Return the lines below in which the string "stack" occurs.

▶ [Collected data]
>>>>

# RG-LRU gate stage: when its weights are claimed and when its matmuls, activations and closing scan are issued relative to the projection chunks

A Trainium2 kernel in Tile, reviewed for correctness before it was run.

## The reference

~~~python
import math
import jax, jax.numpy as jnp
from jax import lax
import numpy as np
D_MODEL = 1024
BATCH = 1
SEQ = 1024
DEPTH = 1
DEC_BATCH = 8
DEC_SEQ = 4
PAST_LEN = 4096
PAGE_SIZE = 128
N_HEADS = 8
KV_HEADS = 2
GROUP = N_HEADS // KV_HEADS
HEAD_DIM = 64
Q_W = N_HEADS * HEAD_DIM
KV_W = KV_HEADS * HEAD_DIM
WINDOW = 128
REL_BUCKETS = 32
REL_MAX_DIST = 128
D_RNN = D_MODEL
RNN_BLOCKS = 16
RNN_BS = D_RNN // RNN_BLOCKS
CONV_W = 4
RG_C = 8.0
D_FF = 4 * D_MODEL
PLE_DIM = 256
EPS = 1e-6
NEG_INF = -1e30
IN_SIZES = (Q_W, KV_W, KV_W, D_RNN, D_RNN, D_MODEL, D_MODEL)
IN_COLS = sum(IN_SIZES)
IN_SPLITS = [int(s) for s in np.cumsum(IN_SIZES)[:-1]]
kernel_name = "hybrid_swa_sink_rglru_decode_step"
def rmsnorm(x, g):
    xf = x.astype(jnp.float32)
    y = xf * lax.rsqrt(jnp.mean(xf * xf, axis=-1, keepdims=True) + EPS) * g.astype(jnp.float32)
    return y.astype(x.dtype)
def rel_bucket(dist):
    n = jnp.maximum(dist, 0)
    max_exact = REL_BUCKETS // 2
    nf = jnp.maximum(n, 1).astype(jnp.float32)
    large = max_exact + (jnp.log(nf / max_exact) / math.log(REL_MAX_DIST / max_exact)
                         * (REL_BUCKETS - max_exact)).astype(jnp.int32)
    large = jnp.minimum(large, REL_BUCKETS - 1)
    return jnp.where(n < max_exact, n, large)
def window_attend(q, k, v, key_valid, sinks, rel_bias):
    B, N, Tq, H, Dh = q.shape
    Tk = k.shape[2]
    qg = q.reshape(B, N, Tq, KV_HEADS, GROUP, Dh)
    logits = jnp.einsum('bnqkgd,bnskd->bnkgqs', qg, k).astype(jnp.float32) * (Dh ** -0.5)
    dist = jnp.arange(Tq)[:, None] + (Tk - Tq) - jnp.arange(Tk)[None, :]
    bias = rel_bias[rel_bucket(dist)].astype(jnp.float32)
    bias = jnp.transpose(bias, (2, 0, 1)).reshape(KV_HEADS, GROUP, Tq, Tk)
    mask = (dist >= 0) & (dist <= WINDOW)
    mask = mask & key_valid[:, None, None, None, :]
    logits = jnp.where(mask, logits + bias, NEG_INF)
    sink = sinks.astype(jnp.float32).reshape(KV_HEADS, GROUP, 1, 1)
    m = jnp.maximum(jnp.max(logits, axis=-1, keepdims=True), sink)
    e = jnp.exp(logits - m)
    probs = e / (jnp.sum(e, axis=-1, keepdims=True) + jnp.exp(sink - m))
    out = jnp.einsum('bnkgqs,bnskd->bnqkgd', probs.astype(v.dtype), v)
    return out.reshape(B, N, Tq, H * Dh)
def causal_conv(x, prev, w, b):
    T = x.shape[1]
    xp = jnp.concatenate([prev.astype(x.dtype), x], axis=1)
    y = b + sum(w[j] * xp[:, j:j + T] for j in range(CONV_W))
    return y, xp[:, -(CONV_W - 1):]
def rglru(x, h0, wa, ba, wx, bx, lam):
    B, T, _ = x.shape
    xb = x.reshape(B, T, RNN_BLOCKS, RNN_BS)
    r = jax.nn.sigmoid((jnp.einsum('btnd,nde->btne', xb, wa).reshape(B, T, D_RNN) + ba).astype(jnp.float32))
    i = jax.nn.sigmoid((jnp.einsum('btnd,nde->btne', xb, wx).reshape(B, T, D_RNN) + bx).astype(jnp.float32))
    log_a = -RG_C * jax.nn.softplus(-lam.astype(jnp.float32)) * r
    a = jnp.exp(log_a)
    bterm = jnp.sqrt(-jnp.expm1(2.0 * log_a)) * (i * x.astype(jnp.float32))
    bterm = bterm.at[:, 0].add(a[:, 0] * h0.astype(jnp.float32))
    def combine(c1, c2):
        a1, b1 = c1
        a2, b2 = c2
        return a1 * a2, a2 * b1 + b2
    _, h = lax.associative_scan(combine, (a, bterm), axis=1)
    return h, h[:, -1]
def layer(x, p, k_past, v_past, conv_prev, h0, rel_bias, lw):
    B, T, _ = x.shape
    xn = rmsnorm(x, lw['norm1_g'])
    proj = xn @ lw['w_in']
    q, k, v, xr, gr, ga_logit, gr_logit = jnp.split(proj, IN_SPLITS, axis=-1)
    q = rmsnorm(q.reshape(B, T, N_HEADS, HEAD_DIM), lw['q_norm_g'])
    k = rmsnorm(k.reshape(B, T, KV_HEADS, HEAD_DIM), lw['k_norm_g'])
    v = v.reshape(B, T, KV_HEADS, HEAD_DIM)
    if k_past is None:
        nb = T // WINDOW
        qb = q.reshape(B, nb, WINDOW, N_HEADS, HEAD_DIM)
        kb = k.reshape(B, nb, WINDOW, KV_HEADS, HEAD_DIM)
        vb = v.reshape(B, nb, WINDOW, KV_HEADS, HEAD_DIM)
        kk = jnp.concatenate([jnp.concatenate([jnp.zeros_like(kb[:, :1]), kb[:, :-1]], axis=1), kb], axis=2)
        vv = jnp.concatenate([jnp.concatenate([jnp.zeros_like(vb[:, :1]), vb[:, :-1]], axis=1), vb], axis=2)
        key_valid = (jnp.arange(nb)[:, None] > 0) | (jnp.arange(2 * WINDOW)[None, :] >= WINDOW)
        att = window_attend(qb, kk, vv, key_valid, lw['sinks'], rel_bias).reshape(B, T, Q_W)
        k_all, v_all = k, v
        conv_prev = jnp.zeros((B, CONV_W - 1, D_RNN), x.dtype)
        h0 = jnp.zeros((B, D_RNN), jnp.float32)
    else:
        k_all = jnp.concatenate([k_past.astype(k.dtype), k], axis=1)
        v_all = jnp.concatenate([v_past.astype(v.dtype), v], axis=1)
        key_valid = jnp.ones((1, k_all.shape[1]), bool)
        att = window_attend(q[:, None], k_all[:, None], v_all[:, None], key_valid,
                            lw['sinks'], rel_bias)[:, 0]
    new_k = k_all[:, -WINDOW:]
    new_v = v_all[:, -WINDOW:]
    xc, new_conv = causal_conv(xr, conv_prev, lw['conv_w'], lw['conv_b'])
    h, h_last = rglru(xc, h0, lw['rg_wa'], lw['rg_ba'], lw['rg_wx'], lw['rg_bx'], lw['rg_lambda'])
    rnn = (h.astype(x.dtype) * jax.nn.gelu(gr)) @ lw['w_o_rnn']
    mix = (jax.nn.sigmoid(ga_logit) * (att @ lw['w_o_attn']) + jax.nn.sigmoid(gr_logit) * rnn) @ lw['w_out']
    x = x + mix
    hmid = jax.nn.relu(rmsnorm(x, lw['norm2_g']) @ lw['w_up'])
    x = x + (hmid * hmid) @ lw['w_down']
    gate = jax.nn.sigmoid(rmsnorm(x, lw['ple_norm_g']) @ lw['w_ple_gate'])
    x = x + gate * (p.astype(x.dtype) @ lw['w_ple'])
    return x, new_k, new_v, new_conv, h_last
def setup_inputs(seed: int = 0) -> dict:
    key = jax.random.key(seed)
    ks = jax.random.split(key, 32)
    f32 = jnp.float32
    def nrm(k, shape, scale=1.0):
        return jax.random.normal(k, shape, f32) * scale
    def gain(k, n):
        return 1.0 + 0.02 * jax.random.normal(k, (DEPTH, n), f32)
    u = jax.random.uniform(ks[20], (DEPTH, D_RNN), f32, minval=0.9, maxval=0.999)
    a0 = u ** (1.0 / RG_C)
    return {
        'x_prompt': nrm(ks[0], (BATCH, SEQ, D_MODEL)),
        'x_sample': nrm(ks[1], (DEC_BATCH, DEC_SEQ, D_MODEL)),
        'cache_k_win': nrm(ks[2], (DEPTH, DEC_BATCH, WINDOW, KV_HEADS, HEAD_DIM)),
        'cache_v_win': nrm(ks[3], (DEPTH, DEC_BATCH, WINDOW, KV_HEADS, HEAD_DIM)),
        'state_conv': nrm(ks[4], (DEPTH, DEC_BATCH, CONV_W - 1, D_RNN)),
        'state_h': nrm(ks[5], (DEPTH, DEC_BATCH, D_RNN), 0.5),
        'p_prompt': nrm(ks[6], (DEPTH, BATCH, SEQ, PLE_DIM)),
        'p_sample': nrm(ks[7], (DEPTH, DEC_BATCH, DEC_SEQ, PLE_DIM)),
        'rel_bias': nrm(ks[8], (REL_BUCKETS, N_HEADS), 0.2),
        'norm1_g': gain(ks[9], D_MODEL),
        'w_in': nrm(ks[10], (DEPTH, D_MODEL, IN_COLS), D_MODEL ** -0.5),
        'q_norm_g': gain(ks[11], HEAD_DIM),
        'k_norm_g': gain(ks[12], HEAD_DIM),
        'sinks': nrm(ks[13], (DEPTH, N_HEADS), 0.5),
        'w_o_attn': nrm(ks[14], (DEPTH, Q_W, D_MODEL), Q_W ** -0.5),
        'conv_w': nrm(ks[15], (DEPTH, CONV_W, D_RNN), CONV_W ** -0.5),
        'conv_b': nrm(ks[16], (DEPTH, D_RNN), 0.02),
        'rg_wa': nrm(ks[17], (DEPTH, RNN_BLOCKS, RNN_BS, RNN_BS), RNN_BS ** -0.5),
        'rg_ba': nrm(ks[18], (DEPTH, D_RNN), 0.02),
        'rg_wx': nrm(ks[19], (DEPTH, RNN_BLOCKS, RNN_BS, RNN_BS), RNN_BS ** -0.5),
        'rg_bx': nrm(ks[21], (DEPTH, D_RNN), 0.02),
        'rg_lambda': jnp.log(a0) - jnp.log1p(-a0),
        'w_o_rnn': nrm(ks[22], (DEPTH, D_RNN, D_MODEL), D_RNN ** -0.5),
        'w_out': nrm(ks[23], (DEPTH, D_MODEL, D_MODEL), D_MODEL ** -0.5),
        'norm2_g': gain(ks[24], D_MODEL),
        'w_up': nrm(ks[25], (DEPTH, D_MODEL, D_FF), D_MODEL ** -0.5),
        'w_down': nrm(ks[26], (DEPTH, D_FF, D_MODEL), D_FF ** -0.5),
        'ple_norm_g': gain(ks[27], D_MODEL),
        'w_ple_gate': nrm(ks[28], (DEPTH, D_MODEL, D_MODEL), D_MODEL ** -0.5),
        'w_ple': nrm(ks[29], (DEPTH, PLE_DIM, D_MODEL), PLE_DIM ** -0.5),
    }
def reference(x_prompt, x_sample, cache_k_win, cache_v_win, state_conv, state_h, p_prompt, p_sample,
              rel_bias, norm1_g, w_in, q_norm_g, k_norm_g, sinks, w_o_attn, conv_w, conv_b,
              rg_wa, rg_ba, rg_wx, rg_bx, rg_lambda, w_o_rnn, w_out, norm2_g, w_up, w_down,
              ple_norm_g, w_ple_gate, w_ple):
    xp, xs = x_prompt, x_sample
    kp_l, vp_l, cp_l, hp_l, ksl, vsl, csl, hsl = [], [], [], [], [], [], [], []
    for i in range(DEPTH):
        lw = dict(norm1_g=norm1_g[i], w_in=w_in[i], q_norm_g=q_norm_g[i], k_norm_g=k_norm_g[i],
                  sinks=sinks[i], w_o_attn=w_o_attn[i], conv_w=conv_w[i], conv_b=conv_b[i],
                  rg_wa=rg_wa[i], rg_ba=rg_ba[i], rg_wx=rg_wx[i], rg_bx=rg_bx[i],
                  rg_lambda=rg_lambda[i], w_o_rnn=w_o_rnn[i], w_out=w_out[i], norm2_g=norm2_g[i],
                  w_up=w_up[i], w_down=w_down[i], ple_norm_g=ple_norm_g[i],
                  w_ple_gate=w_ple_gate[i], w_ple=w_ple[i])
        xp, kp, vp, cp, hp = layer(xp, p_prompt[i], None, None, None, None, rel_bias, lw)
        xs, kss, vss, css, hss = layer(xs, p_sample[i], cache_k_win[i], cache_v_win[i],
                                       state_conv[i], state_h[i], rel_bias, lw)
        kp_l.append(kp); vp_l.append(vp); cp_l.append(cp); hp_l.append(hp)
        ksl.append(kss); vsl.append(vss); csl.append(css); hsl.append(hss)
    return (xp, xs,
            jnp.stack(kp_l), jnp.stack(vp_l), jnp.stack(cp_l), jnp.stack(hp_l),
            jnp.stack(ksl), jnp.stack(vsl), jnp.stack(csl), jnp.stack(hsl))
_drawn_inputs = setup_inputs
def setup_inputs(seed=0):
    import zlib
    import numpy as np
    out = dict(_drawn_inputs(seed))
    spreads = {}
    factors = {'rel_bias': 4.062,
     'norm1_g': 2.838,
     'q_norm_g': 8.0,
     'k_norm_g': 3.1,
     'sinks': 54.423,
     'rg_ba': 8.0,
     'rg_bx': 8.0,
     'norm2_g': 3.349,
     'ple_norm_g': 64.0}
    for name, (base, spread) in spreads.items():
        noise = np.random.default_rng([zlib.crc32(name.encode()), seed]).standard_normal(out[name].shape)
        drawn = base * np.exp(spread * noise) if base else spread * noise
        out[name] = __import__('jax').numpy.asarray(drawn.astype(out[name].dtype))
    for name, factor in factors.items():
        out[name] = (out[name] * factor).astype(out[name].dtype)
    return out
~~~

<<<<

▶ [RESPONSE TO THE TASK]
            jnp.stack(kp_l), jnp.stack(vp_l), jnp.stack(cp_l), jnp.stack(hp_l),
            jnp.stack(ksl), jnp.stack(vsl), jnp.stack(csl), jnp.stack(hsl))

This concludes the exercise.